Stored dataset items
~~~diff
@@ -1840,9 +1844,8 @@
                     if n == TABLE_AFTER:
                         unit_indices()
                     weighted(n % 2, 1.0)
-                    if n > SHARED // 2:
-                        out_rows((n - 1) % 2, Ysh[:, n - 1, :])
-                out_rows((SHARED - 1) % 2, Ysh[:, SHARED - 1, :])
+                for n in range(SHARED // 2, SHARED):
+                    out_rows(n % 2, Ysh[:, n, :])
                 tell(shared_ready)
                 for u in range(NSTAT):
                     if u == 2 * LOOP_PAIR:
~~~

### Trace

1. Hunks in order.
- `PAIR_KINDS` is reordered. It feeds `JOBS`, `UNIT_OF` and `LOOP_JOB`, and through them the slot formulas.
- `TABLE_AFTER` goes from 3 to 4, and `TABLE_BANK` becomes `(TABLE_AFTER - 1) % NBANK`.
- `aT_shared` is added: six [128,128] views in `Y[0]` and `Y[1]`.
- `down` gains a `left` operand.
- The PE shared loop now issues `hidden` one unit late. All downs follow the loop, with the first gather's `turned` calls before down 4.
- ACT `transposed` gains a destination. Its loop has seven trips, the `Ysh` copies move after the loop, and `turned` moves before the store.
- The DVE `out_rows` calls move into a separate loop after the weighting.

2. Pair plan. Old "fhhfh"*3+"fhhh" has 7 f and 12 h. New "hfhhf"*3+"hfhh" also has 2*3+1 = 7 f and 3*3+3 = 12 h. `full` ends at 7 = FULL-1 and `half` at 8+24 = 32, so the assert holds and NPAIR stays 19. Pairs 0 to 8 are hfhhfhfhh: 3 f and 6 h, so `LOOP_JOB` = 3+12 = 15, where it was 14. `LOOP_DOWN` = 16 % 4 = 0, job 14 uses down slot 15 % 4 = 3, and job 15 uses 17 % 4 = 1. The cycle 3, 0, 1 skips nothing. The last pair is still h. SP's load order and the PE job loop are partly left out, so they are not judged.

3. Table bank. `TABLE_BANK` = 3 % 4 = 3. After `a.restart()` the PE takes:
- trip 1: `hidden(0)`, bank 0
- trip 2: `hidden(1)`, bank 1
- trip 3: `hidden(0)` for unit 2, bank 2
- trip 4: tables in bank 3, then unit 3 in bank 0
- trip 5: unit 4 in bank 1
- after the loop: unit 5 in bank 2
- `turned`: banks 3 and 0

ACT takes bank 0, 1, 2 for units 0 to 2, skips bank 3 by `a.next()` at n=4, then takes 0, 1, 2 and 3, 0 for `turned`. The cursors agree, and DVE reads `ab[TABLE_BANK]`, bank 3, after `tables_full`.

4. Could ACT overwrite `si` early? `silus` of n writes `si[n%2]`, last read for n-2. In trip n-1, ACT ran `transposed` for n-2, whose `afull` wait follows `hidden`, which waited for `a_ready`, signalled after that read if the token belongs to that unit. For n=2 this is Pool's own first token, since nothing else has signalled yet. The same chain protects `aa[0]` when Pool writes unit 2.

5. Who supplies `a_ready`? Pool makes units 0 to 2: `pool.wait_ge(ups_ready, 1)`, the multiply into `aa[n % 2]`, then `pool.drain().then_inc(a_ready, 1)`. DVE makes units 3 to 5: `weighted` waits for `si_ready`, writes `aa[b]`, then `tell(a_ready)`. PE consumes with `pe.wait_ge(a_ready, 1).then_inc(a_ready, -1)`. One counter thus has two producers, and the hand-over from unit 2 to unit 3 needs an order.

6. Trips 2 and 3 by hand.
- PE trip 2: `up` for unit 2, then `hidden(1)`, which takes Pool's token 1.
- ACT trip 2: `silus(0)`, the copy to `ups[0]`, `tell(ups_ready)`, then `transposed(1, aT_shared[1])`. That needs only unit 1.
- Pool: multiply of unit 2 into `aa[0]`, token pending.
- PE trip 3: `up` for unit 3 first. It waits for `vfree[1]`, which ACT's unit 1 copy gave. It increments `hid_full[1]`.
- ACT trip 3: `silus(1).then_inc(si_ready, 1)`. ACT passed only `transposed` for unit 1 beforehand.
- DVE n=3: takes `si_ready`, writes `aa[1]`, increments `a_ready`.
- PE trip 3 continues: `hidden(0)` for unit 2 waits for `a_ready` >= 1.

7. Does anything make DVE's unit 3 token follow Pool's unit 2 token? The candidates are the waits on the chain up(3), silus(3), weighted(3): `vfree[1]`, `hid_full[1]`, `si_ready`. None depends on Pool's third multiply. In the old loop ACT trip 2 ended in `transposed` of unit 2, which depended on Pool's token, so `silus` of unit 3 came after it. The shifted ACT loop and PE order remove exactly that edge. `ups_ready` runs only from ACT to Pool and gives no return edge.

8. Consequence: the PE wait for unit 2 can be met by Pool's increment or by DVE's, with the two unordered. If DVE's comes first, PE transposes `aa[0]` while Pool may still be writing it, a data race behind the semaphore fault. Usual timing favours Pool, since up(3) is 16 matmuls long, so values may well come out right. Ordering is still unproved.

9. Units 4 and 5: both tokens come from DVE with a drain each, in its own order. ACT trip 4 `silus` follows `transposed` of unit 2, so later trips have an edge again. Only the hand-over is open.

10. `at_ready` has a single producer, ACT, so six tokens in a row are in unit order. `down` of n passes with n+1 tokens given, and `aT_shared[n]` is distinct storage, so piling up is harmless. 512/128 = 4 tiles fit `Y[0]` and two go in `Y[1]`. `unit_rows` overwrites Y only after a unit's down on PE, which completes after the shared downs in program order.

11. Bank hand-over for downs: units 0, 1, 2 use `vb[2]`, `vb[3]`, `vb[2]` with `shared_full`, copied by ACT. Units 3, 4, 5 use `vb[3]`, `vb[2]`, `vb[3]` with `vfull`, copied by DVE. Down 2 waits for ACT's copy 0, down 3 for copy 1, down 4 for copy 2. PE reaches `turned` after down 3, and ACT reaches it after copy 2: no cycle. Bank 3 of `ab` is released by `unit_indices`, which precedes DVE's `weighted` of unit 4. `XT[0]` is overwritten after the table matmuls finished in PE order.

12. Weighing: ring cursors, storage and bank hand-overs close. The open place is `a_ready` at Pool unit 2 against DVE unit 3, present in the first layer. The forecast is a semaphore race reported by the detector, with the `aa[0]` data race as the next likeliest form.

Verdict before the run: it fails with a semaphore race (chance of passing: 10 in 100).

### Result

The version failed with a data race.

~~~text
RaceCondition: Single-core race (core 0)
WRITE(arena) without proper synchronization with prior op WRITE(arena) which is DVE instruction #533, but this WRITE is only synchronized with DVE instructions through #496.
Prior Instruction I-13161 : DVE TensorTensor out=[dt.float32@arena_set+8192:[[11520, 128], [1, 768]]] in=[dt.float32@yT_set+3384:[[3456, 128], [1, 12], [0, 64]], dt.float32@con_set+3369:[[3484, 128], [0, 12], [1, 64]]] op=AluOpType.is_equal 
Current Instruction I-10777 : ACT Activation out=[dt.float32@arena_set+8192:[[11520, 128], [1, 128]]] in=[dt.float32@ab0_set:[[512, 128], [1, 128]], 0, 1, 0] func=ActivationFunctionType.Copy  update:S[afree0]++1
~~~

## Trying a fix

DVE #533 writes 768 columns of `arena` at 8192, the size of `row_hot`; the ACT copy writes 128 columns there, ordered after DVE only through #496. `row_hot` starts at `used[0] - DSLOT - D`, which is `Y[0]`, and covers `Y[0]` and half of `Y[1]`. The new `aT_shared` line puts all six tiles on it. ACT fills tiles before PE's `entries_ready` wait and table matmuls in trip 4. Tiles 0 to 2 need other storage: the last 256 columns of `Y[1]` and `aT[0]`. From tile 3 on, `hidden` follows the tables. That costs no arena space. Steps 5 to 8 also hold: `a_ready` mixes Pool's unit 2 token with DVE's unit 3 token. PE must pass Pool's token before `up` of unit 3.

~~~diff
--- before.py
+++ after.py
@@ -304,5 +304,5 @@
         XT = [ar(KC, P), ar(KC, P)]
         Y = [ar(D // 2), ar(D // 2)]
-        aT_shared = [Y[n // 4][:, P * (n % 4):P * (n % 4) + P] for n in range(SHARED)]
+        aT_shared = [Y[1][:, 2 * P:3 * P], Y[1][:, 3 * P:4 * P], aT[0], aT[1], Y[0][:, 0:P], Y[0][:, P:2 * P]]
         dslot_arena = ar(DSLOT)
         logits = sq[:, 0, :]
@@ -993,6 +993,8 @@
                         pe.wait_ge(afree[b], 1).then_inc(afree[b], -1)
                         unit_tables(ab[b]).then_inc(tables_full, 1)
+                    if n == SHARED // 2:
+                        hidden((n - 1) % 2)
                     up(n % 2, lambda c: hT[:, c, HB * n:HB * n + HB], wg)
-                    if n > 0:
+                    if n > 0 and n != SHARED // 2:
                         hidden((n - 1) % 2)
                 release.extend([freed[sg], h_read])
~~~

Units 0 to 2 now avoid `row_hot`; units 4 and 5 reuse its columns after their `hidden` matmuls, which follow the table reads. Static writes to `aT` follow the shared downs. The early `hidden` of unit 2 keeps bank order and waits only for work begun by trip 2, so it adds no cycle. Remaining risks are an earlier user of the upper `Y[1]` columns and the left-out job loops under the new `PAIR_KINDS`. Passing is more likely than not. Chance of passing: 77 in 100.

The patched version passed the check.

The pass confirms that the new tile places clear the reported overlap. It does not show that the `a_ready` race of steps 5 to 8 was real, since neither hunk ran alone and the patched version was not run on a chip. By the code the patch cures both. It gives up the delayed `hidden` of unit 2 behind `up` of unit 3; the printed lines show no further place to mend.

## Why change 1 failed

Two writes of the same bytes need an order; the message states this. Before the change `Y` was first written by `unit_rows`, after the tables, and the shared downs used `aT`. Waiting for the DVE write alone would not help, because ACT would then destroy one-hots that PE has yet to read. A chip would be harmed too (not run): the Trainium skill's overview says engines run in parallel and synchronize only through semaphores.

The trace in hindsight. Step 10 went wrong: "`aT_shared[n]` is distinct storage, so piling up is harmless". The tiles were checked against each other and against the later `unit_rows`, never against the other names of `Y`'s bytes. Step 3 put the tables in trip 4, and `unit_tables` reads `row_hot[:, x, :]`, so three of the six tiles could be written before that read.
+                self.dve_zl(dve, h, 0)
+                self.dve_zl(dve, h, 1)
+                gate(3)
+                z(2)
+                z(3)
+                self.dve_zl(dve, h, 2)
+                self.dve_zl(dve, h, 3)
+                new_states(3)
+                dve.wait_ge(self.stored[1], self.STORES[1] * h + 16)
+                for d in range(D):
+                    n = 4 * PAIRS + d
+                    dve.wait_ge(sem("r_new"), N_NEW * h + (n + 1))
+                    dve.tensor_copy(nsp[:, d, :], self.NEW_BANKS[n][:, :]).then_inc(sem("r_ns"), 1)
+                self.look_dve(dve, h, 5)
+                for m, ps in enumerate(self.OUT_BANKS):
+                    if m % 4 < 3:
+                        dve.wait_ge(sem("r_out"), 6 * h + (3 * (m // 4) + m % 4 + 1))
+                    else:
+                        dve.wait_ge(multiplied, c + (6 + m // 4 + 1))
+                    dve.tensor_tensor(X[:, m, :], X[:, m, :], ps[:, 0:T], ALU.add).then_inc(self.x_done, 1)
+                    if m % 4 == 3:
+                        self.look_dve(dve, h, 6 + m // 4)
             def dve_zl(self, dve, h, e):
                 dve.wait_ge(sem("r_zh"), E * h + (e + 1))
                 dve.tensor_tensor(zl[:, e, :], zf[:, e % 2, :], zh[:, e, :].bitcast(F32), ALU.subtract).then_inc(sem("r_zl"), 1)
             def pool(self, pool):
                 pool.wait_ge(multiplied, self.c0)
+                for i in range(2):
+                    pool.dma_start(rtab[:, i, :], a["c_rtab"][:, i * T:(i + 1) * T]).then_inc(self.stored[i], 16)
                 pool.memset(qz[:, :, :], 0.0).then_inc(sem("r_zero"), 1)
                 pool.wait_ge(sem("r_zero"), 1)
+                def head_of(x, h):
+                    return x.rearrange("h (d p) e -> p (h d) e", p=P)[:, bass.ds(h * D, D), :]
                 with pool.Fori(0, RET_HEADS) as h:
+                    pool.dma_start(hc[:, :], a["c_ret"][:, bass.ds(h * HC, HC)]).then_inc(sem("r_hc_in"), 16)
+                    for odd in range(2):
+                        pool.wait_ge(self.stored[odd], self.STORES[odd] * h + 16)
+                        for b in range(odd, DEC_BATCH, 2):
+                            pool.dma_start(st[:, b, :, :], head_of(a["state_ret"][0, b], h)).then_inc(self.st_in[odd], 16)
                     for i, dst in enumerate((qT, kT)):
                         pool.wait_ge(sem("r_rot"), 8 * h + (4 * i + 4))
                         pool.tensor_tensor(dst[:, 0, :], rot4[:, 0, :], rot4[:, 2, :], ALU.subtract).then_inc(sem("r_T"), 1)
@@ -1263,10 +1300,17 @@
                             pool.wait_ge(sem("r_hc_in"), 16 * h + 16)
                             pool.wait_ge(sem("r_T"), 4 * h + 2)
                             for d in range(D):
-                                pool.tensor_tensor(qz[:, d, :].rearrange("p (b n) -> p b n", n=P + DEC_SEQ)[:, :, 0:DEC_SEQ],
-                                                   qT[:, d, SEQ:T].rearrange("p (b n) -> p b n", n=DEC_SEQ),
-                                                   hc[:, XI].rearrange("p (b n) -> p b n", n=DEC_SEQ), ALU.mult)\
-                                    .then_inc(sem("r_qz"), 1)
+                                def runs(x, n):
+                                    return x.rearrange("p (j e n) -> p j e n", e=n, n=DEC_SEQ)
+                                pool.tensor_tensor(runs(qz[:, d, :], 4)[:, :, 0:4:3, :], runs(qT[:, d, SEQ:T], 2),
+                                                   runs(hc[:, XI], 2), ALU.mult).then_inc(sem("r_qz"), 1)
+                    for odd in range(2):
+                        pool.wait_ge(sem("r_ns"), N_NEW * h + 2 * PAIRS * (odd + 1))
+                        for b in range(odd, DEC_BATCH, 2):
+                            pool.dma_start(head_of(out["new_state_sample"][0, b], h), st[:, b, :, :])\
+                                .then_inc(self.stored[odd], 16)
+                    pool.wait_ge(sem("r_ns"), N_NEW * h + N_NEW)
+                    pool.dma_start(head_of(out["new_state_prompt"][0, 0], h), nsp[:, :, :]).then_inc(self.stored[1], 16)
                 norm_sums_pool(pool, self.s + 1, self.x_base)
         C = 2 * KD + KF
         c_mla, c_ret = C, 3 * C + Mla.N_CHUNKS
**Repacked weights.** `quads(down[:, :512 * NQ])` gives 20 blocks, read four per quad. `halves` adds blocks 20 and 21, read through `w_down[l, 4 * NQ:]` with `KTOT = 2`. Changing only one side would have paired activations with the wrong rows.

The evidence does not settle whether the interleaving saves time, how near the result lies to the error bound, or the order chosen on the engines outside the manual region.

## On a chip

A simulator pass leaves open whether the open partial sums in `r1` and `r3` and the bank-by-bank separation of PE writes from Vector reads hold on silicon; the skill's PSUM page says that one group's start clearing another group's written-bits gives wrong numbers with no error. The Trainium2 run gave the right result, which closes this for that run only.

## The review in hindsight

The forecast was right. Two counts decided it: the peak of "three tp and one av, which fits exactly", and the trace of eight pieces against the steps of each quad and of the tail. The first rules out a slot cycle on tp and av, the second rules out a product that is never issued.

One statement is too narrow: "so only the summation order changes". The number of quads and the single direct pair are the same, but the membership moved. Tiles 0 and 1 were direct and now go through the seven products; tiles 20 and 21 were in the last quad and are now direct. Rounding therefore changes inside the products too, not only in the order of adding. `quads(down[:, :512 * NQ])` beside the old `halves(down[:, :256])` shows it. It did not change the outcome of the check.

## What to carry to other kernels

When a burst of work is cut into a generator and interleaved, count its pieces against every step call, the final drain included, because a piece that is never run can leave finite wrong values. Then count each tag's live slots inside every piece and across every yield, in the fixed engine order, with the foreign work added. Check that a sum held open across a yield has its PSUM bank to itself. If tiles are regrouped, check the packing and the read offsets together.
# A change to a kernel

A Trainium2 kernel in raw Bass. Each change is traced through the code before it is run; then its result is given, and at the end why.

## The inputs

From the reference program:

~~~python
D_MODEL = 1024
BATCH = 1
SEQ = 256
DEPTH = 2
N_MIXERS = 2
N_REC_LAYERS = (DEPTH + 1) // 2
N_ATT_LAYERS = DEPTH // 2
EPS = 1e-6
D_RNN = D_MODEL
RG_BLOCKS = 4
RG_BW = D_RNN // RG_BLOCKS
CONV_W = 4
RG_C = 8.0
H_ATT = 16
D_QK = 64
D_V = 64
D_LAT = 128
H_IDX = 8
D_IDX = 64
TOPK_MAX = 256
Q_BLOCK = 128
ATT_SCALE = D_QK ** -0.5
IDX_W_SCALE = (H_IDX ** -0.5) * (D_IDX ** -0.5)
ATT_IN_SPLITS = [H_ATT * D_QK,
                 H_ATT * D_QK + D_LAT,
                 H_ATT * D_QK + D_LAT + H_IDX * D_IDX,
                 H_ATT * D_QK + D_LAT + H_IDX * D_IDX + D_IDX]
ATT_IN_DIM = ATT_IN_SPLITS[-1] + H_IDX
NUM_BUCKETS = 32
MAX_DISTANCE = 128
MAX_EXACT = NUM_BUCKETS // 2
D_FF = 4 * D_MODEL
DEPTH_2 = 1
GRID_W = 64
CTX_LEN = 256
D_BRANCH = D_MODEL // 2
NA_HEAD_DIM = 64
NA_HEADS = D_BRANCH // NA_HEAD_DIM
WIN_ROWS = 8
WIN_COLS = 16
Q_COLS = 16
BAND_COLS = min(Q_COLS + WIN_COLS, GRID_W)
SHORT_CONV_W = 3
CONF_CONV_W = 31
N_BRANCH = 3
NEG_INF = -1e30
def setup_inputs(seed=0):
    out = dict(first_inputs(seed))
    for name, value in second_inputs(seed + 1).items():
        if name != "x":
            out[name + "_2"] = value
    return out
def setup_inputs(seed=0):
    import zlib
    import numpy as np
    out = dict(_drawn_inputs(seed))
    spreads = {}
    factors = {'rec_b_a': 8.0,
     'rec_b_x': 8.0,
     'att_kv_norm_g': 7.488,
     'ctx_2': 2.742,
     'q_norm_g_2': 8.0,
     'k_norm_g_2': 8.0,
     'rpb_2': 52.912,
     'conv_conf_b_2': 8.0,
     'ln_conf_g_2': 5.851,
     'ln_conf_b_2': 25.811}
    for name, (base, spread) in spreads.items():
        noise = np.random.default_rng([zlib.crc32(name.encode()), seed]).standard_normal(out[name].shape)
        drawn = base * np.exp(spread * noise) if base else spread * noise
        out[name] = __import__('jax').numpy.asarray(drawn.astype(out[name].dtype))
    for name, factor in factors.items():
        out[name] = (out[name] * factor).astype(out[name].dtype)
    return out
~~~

▶ _Description of the task_
Lines containing the word "calls": copy every one of them from the records above.

▶ _Response area_
- The PE shared loop now issues `hidden` one unit late. All downs follow the loop, with the first gather's `turned` calls before down 4.
- The DVE `out_rows` calls move into a separate loop after the weighting.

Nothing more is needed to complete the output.